What is needed: Up to and including the line with "is flatY 0:2048", repeat every line of the listing exactly, beginning at the first.

==== Dataset content ====

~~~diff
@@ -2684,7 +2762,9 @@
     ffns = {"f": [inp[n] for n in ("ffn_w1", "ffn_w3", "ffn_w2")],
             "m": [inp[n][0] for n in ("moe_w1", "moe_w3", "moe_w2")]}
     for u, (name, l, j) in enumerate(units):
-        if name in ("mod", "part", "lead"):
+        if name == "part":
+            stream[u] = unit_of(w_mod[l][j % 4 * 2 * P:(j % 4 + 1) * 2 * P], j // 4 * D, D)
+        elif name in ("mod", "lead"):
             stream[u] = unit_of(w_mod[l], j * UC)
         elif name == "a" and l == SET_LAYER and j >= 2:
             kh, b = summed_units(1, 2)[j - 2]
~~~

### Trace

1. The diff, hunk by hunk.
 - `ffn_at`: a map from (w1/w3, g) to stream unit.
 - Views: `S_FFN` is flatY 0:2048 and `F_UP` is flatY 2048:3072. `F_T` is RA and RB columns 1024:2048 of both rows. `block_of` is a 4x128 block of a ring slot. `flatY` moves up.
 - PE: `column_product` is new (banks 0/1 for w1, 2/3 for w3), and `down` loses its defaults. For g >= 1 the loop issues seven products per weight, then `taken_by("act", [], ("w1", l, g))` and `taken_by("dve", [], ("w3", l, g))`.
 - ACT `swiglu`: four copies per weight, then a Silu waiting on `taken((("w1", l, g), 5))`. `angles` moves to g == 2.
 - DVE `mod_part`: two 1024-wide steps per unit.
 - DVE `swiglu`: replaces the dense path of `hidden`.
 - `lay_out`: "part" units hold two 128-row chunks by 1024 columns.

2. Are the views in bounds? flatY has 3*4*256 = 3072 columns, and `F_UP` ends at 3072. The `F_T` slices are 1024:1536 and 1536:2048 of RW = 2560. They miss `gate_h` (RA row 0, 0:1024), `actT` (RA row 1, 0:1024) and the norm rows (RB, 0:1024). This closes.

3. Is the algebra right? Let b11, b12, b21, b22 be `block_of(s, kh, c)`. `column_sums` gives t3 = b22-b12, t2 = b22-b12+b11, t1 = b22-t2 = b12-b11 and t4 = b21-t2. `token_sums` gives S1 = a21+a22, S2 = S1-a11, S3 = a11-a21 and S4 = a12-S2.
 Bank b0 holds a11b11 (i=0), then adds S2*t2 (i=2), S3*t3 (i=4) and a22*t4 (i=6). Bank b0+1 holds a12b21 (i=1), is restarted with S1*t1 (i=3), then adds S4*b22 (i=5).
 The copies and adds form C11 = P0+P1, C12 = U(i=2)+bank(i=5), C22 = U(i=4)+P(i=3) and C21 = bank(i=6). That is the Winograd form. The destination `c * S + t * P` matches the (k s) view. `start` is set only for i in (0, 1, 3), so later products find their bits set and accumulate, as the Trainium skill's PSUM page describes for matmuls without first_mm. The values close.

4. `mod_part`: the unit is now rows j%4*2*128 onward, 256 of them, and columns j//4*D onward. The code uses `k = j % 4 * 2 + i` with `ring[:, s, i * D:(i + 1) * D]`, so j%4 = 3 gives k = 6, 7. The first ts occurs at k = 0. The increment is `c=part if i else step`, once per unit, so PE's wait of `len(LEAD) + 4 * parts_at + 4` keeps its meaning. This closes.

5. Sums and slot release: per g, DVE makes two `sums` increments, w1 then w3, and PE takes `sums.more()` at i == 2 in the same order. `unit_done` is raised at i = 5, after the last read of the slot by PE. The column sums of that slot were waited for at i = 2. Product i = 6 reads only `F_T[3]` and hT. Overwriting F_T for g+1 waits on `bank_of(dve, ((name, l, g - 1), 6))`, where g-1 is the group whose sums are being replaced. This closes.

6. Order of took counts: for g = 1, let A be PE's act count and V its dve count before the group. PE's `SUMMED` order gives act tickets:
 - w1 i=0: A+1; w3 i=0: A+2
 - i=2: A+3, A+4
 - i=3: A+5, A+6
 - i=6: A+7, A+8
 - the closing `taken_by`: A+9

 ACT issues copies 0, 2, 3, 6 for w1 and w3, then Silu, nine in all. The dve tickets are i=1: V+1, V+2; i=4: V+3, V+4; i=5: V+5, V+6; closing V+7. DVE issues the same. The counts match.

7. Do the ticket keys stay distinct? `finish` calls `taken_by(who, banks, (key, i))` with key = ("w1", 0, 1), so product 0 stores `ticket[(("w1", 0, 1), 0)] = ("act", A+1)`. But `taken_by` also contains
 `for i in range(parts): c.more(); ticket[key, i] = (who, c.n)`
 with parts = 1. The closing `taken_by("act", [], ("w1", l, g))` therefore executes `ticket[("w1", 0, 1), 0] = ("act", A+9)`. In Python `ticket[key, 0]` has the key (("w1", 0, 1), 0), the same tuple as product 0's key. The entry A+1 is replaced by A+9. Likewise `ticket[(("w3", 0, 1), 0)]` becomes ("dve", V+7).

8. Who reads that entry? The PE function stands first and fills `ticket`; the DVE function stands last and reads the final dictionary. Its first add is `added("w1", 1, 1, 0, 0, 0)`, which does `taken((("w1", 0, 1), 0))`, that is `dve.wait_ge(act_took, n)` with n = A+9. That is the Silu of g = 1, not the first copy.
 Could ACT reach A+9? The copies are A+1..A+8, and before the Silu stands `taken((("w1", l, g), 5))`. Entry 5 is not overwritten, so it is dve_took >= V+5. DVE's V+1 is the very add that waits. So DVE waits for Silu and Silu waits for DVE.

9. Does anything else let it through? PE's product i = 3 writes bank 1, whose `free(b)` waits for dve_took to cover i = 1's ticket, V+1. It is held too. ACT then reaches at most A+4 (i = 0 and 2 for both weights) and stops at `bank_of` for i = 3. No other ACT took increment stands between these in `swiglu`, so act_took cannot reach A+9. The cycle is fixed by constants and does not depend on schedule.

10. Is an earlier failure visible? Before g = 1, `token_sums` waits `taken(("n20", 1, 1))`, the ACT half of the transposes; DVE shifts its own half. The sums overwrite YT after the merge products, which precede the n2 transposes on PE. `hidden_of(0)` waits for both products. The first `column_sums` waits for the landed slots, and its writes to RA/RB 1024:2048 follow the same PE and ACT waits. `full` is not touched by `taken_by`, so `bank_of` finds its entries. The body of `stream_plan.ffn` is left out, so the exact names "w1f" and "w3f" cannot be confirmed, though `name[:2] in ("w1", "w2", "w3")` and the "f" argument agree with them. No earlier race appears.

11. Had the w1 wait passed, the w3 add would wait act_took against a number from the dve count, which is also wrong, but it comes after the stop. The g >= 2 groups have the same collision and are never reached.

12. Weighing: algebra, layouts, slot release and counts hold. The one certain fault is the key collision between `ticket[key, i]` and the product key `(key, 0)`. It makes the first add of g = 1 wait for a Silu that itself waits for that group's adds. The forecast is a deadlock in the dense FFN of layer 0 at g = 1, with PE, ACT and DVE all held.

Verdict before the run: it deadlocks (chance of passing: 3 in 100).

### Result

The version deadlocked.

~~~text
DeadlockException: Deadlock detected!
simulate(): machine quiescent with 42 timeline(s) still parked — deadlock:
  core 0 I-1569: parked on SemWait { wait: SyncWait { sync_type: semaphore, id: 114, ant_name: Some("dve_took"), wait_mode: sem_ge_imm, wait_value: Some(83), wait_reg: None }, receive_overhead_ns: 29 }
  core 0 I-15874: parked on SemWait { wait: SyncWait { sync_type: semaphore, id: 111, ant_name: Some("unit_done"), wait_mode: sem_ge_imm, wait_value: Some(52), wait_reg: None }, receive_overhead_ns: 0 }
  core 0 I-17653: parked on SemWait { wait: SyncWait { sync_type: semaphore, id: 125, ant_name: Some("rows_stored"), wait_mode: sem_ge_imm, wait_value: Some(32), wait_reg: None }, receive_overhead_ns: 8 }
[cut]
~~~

====

Answer section:
~~~diff
@@ -2684,7 +2762,9 @@
     ffns = {"f": [inp[n] for n in ("ffn_w1", "ffn_w3", "ffn_w2")],
             "m": [inp[n][0] for n in ("moe_w1", "moe_w3", "moe_w2")]}
     for u, (name, l, j) in enumerate(units):
-        if name in ("mod", "part", "lead"):
+        if name == "part":
+            stream[u] = unit_of(w_mod[l][j % 4 * 2 * P:(j % 4 + 1) * 2 * P], j // 4 * D, D)
+        elif name in ("mod", "lead"):
             stream[u] = unit_of(w_mod[l], j * UC)
         elif name == "a" and l == SET_LAYER and j >= 2:
             kh, b = summed_units(1, 2)[j - 2]
~~~

### Trace

1. The diff, hunk by hunk.
 - `ffn_at`: a map from (w1/w3, g) to stream unit.
 - Views: `S_FFN` is flatY 0:2048 and `F_UP` is flatY 2048:3072. `F_T` is RA and RB columns 1024:2048 of both rows. `block_of` is a 4x128 block of a ring slot. `flatY` moves up.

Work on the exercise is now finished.